**TASK DIRECTIONS:**
Lift out, unaltered, the lines of the material below between the line holding "view. All legal." and the line holding "an exact fit.", counting both.

━━━ DATASET EXTRACT ━━━

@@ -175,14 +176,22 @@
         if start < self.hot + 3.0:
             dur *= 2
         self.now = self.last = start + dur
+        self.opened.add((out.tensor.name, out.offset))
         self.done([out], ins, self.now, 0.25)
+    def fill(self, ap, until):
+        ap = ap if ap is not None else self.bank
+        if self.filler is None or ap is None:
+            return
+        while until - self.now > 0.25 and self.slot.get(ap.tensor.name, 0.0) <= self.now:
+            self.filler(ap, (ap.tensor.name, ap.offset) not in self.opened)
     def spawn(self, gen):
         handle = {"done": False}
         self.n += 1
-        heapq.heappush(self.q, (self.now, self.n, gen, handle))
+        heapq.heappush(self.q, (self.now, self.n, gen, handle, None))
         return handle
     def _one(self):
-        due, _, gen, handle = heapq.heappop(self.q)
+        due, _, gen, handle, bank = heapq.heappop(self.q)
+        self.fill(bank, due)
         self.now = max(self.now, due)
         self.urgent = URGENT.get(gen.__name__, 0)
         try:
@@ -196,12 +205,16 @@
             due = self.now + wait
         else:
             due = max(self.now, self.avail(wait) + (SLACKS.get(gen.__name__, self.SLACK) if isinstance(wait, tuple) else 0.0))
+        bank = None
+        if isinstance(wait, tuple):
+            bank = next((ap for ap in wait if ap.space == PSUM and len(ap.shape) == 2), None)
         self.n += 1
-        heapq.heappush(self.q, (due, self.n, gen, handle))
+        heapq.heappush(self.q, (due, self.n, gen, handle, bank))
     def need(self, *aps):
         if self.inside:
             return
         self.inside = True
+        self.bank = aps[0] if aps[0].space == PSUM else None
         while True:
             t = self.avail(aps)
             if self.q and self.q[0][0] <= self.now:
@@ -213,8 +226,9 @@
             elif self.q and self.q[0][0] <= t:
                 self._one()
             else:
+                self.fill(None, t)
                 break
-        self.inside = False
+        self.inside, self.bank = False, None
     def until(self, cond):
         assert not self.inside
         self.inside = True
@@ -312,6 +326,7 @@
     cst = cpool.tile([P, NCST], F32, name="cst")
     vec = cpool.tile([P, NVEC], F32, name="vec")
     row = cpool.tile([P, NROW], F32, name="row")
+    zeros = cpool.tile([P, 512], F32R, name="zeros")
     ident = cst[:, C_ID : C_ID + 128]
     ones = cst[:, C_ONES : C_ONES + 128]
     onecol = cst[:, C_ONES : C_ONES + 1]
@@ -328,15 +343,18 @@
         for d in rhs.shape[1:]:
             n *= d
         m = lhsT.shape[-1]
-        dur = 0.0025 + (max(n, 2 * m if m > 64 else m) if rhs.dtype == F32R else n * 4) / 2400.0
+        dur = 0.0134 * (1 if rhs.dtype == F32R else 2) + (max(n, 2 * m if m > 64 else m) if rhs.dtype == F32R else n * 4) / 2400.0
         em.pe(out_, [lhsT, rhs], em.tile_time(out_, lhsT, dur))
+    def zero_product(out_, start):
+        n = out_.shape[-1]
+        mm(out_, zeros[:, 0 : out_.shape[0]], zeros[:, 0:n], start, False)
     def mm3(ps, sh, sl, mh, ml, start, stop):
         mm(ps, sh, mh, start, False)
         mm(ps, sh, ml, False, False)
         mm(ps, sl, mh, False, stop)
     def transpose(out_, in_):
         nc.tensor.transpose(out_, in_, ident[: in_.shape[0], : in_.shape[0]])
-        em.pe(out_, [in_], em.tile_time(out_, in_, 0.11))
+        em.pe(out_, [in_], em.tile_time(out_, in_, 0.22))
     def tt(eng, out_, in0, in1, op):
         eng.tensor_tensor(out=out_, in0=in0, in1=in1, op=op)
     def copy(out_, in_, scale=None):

━━━
━━━ DATASET EXTRACT ━━━

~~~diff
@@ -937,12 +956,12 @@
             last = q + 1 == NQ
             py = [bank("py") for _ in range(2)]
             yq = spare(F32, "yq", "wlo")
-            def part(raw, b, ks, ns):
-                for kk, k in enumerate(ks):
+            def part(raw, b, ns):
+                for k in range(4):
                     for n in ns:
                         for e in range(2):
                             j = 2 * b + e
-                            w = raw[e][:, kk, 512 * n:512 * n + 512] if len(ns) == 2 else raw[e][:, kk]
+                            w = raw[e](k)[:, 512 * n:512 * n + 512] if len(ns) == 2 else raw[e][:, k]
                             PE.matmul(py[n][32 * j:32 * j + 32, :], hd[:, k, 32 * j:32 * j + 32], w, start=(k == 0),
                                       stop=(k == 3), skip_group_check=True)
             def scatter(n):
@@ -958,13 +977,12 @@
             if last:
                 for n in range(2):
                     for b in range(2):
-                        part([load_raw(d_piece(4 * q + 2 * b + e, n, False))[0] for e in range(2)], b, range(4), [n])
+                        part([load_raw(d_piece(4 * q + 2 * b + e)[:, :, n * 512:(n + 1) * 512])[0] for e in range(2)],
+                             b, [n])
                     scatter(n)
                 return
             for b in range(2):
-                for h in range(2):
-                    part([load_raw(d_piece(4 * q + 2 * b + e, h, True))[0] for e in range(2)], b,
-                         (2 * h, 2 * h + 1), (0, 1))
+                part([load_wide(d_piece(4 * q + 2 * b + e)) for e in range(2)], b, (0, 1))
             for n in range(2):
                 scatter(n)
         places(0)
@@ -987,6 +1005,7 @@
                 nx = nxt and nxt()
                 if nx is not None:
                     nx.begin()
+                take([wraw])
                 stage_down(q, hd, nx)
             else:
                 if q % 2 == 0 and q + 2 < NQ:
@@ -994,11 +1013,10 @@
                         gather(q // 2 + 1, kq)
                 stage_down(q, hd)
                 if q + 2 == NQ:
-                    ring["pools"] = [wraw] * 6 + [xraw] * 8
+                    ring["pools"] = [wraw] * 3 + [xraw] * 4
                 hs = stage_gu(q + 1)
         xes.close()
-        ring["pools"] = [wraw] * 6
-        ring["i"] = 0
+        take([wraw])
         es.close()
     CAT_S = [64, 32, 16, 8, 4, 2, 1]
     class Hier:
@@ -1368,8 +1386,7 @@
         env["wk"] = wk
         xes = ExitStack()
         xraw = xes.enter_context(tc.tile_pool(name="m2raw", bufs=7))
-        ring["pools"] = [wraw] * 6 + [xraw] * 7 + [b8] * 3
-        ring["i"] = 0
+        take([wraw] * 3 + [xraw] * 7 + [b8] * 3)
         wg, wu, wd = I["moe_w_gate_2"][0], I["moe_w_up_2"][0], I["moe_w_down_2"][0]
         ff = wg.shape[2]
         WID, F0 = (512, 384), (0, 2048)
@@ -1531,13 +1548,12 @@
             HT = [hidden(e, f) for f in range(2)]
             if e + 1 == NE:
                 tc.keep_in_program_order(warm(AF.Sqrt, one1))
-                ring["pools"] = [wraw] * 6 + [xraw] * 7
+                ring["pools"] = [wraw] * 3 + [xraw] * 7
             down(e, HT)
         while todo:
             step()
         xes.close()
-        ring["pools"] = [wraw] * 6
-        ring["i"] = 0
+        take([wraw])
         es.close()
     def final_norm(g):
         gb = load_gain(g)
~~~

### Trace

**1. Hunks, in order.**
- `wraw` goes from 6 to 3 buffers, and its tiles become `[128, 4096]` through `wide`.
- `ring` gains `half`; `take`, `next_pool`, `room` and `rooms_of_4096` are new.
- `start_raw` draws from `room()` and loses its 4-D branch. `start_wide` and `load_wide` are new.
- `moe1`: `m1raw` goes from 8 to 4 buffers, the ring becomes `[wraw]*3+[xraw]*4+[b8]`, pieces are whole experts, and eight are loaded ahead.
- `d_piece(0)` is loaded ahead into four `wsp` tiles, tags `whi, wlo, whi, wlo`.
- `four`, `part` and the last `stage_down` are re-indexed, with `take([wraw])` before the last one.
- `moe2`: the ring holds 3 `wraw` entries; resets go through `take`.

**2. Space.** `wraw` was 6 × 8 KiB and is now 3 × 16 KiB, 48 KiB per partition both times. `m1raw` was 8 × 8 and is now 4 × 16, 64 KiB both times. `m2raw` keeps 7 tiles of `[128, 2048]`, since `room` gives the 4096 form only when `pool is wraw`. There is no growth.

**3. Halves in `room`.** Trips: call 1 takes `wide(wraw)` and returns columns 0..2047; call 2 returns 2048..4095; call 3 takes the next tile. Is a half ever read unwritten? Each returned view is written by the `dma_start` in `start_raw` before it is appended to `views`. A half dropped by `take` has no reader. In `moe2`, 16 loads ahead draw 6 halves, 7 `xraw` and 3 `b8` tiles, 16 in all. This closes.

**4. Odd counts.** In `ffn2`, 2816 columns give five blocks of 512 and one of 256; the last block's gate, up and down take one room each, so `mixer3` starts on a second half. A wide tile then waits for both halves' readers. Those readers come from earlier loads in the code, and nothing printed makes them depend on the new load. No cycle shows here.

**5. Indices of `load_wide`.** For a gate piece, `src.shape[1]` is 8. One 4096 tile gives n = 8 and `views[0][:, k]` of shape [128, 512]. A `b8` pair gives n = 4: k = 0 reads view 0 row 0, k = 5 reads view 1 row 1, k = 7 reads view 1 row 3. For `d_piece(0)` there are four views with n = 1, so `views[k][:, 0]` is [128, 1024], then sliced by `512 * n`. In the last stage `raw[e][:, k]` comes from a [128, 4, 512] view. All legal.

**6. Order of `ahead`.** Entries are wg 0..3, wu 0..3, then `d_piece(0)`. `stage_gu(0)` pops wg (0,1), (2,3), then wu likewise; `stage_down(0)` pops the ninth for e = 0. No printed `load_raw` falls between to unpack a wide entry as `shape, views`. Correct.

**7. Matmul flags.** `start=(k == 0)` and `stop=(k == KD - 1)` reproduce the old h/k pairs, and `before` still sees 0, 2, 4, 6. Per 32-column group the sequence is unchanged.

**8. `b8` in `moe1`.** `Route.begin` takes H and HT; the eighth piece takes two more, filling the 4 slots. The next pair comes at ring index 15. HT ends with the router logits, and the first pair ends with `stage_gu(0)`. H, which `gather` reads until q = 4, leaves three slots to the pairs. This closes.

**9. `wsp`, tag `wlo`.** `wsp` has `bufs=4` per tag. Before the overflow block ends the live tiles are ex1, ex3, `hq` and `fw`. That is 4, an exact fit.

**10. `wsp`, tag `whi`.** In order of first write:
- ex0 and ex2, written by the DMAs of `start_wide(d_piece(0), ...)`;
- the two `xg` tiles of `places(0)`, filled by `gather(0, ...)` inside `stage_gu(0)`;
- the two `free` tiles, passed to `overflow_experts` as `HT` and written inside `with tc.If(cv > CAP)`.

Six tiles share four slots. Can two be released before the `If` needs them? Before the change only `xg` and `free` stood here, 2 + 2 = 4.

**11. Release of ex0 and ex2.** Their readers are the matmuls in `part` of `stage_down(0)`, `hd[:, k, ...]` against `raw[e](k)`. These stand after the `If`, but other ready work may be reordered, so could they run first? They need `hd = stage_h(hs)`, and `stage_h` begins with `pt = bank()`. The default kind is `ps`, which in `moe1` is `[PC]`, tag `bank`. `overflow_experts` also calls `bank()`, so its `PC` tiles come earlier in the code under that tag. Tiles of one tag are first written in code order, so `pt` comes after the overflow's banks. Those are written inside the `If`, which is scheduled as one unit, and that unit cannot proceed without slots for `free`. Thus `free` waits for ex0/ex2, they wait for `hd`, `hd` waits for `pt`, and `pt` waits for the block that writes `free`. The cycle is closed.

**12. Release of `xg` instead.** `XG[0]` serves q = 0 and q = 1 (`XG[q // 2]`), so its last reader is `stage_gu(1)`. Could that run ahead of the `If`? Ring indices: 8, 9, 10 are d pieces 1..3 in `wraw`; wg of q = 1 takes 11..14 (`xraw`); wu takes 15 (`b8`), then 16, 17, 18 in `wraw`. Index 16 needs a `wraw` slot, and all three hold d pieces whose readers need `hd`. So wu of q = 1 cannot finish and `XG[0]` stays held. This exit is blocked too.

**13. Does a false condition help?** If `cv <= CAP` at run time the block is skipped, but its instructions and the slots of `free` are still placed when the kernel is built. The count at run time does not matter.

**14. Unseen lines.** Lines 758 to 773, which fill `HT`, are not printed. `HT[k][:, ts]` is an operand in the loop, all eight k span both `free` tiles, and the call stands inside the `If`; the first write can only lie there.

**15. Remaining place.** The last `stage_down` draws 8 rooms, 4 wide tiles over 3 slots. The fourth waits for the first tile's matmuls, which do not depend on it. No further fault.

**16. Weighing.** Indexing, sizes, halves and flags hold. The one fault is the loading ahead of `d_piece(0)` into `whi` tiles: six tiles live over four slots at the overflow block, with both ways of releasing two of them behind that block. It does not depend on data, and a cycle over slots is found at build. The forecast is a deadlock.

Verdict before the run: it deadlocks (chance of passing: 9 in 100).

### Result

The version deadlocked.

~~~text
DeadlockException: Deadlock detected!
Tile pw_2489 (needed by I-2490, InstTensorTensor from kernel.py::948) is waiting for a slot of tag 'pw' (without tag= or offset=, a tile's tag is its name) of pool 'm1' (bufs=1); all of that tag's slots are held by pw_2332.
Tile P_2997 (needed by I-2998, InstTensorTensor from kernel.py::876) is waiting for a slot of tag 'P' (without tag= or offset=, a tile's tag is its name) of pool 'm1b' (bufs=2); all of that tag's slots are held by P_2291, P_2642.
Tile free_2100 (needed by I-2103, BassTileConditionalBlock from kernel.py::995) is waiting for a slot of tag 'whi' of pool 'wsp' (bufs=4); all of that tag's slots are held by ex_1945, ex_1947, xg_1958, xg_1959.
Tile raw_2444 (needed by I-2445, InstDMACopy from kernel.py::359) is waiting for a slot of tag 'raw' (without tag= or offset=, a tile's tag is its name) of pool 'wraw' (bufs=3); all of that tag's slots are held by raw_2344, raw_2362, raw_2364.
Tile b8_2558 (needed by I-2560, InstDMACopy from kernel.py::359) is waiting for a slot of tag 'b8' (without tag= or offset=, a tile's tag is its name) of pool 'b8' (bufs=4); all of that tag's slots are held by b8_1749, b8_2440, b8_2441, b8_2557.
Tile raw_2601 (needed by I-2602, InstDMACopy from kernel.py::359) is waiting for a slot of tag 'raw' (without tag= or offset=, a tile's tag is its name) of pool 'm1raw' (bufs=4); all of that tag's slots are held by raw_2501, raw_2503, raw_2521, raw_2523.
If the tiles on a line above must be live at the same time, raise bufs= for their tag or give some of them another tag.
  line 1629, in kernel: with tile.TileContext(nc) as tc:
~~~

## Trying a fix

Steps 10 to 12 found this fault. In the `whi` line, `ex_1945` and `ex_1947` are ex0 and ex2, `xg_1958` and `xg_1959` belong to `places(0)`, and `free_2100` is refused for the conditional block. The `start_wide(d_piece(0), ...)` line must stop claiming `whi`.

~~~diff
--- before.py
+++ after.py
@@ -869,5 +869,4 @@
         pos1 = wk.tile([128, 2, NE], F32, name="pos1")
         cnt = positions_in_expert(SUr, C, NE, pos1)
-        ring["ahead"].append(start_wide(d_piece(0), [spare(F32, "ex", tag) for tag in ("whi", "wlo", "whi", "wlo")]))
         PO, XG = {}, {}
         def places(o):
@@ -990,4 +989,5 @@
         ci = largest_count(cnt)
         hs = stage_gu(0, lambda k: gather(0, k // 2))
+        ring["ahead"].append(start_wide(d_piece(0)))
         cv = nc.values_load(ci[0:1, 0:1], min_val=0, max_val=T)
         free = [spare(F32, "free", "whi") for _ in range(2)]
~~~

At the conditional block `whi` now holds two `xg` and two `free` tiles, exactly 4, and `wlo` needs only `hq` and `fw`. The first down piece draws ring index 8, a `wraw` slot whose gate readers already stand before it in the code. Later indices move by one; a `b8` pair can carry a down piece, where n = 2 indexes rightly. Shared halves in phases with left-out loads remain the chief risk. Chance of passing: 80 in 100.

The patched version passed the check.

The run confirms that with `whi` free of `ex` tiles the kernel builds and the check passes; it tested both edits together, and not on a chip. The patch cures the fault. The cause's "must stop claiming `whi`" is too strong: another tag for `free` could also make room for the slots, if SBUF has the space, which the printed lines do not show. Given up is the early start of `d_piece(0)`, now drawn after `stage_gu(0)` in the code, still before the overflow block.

━━━

**TASK OUTPUT:**
**5. Indices of `load_wide`.** For a gate piece, `src.shape[1]` is 8. One 4096 tile gives n = 8 and `views[0][:, k]` of shape [128, 512]. A `b8` pair gives n = 4: k = 0 reads view 0 row 0, k = 5 reads view 1 row 1, k = 7 reads view 1 row 3. For `d_piece(0)` there are four views with n = 1, so `views[k][:, 0]` is [128, 1024], then sliced by `512 * n`. In the last stage `raw[e][:, k]` comes from a [128, 4, 512] view. All legal.

**6. Order of `ahead`.** Entries are wg 0..3, wu 0..3, then `d_piece(0)`. `stage_gu(0)` pops wg (0,1), (2,3), then wu likewise; `stage_down(0)` pops the ninth for e = 0. No printed `load_raw` falls between to unpack a wide entry as `shape, views`. Correct.

**7. Matmul flags.** `start=(k == 0)` and `stop=(k == KD - 1)` reproduce the old h/k pairs, and `before` still sees 0, 2, 4, 6. Per 32-column group the sequence is unchanged.

**8. `b8` in `moe1`.** `Route.begin` takes H and HT; the eighth piece takes two more, filling the 4 slots. The next pair comes at ring index 15. HT ends with the router logits, and the first pair ends with `stage_gu(0)`. H, which `gather` reads until q = 4, leaves three slots to the pairs. This closes.

**9. `wsp`, tag `wlo`.** `wsp` has `bufs=4` per tag. Before the overflow block ends the live tiles are ex1, ex3, `hq` and `fw`. That is 4, an exact fit.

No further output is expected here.